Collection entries
== Segment start ==
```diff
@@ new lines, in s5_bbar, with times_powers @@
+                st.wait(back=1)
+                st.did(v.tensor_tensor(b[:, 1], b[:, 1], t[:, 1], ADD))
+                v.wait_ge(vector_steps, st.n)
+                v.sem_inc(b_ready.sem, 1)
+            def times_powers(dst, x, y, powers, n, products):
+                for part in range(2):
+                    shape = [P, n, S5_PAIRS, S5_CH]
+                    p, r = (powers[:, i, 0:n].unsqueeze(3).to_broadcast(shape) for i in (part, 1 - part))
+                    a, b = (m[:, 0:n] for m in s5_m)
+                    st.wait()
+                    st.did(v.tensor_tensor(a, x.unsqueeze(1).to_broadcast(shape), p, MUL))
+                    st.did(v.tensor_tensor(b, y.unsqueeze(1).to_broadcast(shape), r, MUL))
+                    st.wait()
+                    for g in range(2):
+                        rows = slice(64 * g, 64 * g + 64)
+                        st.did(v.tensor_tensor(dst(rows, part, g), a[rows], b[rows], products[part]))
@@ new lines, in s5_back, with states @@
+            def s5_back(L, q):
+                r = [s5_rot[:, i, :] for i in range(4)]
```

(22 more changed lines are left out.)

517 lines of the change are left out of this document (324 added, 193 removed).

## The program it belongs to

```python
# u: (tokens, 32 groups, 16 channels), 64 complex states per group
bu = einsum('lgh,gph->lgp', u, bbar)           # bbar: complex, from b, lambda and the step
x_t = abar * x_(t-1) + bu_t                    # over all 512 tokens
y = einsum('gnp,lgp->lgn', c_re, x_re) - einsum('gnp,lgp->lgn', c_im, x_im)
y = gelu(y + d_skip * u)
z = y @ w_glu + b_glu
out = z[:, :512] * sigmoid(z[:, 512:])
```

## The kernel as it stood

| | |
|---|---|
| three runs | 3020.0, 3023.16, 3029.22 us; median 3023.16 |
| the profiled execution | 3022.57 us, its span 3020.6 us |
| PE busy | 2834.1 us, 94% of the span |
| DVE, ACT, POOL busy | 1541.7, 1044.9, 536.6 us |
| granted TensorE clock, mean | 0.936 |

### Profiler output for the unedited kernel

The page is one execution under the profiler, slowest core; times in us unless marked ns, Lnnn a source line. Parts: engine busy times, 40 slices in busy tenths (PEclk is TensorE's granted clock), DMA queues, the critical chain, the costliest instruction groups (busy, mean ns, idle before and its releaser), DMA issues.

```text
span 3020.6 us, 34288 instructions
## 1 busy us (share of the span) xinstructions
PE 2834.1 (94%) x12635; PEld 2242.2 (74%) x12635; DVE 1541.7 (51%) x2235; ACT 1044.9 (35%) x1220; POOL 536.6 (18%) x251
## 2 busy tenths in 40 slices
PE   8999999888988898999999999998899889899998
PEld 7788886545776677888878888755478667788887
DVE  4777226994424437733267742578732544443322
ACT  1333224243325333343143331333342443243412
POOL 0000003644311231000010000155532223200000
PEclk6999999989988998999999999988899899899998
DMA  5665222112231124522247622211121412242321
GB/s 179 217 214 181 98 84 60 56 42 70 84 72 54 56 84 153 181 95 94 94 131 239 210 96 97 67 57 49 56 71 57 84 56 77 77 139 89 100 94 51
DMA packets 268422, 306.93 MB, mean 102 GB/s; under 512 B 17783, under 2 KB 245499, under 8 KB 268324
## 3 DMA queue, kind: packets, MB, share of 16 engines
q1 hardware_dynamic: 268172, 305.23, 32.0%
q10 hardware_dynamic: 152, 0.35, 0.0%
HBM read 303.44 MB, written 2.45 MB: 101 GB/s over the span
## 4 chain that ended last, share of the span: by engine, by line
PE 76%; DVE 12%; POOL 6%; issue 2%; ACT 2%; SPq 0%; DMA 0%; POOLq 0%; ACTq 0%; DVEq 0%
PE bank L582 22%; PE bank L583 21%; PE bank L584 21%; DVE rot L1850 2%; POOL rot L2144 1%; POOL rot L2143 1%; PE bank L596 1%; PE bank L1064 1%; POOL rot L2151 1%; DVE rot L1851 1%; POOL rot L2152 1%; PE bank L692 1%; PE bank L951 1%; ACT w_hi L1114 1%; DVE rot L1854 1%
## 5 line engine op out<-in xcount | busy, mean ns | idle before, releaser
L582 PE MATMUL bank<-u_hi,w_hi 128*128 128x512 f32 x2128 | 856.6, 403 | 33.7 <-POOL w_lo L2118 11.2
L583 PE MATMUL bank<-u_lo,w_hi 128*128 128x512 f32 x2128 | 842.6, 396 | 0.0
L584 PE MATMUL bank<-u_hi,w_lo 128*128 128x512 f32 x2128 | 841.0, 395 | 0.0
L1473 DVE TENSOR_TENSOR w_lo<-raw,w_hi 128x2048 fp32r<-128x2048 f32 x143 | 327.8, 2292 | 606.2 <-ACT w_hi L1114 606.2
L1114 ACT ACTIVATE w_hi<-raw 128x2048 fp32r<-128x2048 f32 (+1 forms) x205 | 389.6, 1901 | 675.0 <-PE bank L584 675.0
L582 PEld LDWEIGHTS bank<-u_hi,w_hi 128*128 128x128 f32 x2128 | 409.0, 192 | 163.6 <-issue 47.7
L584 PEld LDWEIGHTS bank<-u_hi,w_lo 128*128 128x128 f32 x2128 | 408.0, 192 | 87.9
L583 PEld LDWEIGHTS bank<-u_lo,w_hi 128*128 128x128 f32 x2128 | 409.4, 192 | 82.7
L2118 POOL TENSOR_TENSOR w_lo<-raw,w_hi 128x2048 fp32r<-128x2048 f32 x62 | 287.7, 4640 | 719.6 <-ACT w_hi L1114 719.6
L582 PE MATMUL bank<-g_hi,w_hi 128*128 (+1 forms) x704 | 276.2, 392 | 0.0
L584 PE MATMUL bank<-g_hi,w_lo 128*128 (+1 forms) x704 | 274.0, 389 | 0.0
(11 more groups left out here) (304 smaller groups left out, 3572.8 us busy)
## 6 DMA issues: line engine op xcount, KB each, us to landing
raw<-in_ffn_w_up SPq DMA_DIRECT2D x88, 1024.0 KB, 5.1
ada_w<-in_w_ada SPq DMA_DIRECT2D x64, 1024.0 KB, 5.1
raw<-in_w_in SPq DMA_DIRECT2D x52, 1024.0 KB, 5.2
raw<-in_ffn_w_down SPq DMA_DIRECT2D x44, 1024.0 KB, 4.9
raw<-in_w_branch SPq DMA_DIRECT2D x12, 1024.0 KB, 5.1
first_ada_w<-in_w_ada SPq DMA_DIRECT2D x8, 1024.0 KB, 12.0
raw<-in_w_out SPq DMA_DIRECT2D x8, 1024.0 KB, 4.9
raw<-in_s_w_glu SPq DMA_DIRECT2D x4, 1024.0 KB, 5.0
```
== Segment end ==
== Segment start ==
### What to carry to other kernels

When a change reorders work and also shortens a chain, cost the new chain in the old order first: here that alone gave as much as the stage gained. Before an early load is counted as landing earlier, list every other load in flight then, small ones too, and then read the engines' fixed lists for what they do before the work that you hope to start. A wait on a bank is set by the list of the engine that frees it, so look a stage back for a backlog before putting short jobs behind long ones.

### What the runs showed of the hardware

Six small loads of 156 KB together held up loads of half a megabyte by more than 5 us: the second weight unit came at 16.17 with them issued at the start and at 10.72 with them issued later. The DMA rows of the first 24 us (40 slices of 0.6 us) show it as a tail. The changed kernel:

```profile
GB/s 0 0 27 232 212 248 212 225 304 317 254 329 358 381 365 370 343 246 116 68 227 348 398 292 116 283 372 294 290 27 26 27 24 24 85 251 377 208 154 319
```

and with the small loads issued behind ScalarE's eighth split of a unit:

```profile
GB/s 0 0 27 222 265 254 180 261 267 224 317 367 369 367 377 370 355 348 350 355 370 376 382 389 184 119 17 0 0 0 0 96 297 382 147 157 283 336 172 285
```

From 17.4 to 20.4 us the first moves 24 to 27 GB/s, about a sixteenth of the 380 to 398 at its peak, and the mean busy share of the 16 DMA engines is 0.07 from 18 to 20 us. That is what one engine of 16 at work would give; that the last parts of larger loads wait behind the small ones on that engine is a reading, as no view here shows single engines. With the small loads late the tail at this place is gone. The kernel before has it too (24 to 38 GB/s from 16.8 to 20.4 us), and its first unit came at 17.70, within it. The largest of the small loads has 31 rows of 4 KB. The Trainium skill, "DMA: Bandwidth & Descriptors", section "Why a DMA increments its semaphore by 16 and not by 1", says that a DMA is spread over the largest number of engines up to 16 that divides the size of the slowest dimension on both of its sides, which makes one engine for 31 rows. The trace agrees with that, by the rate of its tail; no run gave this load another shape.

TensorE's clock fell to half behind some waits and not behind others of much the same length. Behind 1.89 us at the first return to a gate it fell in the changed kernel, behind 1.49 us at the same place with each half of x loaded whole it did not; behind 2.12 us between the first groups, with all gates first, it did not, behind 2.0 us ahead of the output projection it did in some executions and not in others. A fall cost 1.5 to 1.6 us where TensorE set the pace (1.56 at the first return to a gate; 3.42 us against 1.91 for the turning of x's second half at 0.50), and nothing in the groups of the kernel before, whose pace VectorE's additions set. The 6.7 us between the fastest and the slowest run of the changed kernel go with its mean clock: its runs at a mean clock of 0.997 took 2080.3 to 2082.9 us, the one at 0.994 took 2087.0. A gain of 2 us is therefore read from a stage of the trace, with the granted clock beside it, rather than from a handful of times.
== Segment end ==
=== What is needed ===
From the records above, pick out and copy each line holding the word "tokens".

=== Response box ===
# u: (tokens, 32 groups, 16 channels), 64 complex states per group
x_t = abar * x_(t-1) + bu_t                    # over all 512 tokens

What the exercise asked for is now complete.